## About this task
Report each line of the data that includes the word "version".
________________________________________
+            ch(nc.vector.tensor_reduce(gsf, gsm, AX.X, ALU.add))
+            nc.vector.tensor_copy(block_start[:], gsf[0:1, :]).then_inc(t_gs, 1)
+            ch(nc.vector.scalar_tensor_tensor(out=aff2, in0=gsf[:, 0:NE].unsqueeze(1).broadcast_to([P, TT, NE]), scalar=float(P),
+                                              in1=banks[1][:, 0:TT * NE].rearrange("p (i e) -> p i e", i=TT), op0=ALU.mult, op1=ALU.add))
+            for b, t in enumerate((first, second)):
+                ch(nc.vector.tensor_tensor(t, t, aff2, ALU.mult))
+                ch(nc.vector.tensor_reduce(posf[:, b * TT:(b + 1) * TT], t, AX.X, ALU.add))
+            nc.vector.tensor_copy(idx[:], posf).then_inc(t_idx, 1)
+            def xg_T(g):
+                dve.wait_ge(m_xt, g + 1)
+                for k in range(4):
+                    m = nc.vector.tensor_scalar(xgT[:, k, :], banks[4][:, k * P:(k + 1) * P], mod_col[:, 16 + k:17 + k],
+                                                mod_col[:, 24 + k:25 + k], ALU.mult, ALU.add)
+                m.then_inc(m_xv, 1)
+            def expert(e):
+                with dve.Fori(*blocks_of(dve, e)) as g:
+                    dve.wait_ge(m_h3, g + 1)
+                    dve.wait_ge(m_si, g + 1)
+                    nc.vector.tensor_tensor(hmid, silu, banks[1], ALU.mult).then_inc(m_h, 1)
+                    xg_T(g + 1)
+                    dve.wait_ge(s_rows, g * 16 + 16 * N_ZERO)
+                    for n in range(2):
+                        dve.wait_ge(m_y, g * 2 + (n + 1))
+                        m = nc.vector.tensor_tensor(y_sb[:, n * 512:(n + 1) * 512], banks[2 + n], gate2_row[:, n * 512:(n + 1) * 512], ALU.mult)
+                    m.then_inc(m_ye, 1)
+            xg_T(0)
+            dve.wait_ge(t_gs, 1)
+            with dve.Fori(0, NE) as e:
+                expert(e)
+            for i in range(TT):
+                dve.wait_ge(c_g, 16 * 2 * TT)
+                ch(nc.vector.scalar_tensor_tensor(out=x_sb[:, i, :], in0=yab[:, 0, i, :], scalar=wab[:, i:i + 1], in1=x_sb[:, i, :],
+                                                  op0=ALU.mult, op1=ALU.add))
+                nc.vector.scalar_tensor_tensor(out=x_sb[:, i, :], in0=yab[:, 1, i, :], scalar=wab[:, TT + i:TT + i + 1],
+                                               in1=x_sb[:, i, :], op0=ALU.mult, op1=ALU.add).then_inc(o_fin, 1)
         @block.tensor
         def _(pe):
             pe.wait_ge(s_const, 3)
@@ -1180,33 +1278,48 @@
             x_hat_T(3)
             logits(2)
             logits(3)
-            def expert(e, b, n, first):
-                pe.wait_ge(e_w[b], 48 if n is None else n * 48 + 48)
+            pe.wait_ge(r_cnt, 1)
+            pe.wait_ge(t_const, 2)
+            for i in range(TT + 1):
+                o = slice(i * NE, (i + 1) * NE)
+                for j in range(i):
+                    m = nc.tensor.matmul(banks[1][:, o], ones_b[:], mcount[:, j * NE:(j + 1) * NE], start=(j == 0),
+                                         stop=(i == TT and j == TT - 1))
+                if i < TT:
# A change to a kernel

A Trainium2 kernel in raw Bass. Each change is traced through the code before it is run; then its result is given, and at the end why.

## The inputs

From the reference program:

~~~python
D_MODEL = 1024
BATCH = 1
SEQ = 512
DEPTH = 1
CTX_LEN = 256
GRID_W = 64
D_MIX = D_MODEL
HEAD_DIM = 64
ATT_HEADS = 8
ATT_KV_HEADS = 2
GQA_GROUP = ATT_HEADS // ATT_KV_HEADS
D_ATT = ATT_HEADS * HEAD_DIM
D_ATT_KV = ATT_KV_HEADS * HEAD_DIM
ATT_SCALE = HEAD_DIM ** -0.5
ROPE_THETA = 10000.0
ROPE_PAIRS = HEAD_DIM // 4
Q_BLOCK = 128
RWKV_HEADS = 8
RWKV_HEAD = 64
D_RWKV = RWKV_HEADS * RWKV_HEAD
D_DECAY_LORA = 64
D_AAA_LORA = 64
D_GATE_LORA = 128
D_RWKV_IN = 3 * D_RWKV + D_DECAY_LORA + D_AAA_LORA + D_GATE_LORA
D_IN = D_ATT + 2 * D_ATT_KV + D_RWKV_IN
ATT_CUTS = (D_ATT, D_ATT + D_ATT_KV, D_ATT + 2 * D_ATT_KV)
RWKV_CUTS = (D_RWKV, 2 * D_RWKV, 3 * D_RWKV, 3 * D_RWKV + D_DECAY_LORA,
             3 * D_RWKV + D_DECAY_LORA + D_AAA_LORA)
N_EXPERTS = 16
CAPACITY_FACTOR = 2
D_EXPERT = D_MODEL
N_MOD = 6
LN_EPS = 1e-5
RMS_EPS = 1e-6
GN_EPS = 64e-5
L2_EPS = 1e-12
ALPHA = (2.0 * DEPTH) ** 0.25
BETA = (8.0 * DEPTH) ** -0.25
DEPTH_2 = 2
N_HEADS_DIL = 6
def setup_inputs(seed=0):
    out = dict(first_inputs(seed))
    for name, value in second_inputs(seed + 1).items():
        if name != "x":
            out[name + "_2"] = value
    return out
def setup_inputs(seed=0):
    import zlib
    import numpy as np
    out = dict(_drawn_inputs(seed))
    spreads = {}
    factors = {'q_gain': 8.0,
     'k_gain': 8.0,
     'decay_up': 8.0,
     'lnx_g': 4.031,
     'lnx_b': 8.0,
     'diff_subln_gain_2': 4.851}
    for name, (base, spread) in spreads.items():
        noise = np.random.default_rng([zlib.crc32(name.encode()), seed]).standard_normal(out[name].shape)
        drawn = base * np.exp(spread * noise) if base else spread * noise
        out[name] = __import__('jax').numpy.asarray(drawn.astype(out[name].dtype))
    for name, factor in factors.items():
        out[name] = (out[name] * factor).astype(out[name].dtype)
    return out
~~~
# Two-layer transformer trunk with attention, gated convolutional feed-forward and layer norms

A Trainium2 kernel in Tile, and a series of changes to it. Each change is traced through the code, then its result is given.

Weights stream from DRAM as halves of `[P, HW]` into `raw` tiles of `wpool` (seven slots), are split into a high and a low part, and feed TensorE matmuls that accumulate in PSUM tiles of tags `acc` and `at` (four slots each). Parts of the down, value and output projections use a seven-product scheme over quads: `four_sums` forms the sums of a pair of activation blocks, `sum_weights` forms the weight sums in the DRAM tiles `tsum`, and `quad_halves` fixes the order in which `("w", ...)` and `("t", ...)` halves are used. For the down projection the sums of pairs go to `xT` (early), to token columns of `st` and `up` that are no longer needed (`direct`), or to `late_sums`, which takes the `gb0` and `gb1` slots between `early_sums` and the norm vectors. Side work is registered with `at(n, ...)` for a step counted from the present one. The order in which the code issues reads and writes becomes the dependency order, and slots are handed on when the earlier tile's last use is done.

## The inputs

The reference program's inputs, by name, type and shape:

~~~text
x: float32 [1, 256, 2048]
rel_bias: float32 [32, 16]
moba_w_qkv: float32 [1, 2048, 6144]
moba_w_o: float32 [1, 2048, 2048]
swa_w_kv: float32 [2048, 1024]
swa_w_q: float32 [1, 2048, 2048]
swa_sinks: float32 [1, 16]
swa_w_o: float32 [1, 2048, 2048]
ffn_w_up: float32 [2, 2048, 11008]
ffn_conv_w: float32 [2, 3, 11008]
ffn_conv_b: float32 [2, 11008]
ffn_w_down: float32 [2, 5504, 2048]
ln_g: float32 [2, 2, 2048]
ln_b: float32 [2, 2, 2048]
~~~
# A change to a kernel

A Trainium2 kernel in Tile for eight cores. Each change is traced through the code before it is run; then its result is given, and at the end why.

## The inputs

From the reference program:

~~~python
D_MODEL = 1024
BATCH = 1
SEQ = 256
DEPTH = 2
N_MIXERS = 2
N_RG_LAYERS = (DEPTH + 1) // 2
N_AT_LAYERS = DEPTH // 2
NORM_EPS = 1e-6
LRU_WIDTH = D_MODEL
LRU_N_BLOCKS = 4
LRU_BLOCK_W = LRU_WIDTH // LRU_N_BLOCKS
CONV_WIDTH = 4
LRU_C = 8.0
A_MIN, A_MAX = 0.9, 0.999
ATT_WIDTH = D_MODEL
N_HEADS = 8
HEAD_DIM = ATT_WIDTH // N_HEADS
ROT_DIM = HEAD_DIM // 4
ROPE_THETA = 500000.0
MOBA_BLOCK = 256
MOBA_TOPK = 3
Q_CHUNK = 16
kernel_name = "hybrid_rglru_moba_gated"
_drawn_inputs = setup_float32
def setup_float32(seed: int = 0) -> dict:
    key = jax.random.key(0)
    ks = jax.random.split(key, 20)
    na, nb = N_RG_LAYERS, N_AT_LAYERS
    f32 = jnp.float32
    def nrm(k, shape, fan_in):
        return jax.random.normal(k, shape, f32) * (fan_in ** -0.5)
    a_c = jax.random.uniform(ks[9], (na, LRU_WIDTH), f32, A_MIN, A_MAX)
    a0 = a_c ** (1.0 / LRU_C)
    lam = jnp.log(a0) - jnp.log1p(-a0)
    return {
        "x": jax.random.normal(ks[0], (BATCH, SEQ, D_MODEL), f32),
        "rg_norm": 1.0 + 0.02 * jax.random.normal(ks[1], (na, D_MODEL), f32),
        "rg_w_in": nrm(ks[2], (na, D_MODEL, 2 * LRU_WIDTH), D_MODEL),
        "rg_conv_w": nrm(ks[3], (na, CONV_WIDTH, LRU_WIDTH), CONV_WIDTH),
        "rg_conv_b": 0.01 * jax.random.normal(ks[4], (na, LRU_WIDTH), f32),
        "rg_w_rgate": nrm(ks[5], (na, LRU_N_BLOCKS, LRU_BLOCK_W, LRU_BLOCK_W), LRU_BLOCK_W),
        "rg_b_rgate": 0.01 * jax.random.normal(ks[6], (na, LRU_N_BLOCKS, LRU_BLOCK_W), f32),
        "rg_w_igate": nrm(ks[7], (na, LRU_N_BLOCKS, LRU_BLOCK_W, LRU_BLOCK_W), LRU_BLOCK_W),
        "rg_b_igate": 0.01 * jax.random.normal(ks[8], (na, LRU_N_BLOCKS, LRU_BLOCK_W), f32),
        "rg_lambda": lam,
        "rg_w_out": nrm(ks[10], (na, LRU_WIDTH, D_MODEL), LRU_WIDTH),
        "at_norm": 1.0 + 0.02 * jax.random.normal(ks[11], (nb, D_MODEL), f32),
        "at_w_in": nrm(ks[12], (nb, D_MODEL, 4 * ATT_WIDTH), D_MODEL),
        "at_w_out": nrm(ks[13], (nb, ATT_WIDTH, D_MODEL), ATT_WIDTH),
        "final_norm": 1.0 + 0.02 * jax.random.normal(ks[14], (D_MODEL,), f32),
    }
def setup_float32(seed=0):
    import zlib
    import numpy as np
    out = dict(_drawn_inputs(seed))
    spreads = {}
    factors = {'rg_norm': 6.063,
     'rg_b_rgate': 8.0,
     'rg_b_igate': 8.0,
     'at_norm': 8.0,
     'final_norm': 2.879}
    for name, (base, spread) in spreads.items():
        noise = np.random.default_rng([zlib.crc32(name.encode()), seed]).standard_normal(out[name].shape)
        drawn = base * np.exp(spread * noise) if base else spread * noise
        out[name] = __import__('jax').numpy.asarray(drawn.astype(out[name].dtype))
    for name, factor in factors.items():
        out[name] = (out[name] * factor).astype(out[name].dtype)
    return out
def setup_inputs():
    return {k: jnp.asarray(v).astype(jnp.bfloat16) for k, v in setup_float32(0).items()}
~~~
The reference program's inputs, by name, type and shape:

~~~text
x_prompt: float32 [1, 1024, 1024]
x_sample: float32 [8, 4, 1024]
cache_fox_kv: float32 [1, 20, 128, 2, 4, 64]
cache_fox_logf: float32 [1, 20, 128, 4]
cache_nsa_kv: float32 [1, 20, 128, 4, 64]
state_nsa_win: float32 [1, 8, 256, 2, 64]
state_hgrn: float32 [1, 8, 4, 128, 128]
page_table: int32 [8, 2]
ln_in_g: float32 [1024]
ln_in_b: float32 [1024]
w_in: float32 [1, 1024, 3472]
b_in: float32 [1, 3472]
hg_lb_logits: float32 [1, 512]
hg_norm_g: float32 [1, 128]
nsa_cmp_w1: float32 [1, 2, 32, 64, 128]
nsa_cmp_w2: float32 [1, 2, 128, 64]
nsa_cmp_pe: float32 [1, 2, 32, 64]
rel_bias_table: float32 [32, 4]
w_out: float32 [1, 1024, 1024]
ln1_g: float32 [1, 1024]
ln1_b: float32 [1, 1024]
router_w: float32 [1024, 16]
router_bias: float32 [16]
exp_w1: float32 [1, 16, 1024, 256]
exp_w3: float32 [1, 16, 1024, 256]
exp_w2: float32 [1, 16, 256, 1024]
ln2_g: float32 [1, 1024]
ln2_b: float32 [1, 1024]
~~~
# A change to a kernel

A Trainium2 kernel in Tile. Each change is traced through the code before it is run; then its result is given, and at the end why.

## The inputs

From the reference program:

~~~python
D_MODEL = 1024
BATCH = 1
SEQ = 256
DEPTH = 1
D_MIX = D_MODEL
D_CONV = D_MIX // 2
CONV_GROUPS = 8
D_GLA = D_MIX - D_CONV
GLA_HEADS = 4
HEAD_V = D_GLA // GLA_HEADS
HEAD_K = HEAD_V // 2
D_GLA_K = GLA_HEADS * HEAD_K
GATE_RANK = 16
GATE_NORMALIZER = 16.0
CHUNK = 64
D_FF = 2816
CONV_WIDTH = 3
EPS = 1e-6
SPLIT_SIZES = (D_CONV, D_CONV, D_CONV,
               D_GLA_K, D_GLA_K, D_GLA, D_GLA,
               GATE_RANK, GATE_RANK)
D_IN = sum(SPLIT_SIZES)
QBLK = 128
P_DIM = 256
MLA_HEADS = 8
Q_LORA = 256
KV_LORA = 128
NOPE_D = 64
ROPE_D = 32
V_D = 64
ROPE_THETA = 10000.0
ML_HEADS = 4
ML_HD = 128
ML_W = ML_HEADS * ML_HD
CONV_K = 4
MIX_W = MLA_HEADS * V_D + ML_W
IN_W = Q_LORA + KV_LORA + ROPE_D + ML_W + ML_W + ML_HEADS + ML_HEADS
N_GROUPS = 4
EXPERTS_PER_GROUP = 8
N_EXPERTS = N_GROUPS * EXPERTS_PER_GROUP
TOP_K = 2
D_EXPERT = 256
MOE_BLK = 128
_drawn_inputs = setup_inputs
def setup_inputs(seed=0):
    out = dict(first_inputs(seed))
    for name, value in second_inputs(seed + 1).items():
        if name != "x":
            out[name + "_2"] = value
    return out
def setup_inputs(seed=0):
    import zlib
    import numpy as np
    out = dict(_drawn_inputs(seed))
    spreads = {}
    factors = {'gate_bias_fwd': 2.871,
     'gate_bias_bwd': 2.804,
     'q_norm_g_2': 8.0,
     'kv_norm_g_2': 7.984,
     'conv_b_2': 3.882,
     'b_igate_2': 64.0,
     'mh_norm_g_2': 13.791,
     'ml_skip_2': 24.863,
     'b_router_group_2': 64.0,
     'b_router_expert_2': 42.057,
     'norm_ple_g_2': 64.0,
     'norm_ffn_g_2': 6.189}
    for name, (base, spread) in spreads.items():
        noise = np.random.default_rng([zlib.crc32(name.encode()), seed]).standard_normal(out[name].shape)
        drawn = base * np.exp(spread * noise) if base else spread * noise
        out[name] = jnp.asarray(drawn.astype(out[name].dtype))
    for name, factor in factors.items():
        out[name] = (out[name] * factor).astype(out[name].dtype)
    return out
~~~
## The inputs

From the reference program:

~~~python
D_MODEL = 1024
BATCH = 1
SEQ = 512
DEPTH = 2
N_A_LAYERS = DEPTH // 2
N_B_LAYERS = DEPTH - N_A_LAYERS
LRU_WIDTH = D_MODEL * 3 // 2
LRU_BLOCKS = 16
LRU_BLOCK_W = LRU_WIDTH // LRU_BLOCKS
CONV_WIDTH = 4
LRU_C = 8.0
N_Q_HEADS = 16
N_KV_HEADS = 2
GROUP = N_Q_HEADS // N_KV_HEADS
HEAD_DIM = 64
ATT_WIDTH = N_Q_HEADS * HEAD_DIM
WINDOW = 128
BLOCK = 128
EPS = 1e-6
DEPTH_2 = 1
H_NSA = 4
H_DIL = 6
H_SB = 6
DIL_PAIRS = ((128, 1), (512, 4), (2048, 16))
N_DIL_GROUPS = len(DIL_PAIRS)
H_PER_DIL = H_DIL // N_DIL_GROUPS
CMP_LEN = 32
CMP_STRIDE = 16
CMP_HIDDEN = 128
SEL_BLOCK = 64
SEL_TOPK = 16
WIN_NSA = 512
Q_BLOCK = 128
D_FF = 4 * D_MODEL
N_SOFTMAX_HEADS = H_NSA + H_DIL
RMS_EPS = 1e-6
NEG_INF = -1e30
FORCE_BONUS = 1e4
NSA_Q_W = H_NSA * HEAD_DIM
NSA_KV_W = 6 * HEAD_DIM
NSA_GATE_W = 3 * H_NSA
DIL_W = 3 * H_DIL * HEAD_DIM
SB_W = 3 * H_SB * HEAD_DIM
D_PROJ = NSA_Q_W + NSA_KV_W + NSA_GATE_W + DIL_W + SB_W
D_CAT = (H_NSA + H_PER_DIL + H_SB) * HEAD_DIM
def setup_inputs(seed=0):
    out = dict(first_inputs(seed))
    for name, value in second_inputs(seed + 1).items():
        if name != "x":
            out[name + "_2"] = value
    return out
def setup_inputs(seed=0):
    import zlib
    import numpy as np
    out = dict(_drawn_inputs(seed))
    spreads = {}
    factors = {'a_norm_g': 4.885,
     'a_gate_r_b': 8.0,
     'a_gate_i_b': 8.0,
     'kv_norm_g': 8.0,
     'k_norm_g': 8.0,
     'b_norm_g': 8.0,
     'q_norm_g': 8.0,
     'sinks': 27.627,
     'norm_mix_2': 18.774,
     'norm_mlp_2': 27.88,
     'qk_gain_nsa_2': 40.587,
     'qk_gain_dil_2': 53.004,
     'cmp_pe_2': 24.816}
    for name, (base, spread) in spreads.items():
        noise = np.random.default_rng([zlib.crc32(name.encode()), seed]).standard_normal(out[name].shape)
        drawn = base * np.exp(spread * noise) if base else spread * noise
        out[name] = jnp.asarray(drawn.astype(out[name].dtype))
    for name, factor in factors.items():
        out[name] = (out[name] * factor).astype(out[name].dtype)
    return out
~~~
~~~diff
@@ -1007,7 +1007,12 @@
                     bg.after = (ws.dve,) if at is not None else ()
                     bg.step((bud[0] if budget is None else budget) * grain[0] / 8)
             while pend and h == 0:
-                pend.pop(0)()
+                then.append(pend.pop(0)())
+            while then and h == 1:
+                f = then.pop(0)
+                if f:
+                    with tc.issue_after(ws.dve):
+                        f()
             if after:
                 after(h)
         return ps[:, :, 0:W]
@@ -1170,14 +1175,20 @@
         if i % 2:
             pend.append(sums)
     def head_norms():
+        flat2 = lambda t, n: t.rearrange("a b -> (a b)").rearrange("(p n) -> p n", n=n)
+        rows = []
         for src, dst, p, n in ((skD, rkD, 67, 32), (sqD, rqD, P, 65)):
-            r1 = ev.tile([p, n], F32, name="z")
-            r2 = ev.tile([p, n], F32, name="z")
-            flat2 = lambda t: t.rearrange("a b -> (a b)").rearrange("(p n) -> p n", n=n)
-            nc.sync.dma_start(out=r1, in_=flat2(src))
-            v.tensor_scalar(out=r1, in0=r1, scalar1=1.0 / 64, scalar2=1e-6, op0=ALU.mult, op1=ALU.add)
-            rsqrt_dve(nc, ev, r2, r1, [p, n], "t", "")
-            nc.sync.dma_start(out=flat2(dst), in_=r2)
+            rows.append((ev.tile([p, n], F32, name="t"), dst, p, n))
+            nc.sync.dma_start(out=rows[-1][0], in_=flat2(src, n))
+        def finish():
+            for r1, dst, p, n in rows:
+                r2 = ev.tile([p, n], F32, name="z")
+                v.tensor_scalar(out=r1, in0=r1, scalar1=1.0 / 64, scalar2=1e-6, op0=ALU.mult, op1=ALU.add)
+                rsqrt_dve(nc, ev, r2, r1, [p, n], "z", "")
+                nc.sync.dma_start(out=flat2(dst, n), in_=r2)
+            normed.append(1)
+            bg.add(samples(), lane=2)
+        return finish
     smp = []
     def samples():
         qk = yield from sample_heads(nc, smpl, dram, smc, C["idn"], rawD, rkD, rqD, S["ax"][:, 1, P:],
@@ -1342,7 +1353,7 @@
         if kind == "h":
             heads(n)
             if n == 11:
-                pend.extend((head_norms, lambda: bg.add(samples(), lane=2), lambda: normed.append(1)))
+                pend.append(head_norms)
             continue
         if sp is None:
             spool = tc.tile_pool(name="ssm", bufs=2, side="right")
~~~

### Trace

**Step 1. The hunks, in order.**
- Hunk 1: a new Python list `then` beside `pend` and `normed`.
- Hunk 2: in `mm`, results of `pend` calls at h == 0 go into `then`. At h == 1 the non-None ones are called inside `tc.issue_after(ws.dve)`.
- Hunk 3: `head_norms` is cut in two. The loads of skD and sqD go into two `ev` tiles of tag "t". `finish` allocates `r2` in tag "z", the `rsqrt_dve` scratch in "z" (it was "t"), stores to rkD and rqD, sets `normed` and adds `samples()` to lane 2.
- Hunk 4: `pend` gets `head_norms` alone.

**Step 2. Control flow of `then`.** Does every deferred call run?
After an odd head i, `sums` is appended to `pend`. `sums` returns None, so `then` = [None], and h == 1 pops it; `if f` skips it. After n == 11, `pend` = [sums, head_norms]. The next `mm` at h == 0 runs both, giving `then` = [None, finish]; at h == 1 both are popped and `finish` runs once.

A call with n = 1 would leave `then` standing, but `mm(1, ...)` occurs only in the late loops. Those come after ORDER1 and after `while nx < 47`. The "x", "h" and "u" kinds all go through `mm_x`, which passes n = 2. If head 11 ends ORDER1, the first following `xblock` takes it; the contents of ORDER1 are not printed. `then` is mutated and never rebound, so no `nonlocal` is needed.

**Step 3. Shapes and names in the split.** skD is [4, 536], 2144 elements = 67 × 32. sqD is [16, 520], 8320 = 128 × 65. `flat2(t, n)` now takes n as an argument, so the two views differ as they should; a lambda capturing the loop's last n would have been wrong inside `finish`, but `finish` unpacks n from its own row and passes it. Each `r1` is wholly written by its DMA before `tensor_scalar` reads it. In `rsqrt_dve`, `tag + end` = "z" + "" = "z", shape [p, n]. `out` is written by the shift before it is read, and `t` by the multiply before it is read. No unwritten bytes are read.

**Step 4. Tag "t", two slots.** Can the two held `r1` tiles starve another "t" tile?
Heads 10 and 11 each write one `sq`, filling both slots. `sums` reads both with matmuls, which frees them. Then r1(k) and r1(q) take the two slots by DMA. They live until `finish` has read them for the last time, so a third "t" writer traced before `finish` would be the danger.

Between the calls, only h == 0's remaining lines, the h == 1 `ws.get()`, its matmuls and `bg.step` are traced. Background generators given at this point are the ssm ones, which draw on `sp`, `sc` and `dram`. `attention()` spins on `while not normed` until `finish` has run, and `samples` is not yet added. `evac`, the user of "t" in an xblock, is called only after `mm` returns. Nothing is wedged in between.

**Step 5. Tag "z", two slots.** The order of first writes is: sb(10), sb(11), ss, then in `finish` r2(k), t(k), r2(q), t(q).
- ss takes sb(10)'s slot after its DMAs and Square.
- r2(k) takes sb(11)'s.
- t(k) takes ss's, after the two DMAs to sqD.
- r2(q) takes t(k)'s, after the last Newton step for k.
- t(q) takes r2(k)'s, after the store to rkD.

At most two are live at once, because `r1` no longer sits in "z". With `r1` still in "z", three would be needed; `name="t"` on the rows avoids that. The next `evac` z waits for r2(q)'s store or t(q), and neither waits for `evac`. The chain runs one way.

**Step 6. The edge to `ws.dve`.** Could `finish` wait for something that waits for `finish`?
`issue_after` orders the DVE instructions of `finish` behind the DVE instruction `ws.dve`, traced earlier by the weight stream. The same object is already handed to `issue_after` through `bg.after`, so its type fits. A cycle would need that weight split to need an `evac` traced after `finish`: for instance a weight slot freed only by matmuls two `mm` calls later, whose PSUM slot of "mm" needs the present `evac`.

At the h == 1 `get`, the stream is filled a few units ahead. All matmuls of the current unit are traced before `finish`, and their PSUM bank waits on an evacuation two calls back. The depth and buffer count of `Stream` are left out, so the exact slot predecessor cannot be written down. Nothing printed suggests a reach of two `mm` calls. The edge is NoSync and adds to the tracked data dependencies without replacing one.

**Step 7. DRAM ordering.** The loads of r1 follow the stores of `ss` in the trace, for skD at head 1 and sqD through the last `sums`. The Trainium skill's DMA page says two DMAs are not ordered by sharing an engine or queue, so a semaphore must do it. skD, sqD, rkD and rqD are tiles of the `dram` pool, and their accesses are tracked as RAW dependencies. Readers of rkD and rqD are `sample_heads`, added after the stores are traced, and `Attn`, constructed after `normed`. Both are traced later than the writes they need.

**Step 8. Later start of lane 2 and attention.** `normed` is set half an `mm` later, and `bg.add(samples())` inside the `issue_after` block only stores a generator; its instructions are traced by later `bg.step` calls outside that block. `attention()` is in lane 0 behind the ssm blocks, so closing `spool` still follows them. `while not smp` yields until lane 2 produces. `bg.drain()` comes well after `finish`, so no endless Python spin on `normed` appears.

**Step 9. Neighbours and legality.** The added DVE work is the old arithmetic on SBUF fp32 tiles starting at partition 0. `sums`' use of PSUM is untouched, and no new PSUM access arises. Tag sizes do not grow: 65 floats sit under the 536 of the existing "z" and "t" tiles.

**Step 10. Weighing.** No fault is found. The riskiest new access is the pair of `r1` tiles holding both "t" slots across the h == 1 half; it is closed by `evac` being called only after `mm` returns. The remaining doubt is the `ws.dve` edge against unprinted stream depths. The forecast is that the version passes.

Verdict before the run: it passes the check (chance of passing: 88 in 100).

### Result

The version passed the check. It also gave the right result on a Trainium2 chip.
________________________________________
## Solution below
**Step 10. Weighing.** No fault is found. The riskiest new access is the pair of `r1` tiles holding both "t" slots across the h == 1 half; it is closed by `evac` being called only after `mm` returns. The remaining doubt is the `ws.dve` edge against unprinted stream depths. The forecast is that the version passes.
The version passed the check. It also gave the right result on a Trainium2 chip.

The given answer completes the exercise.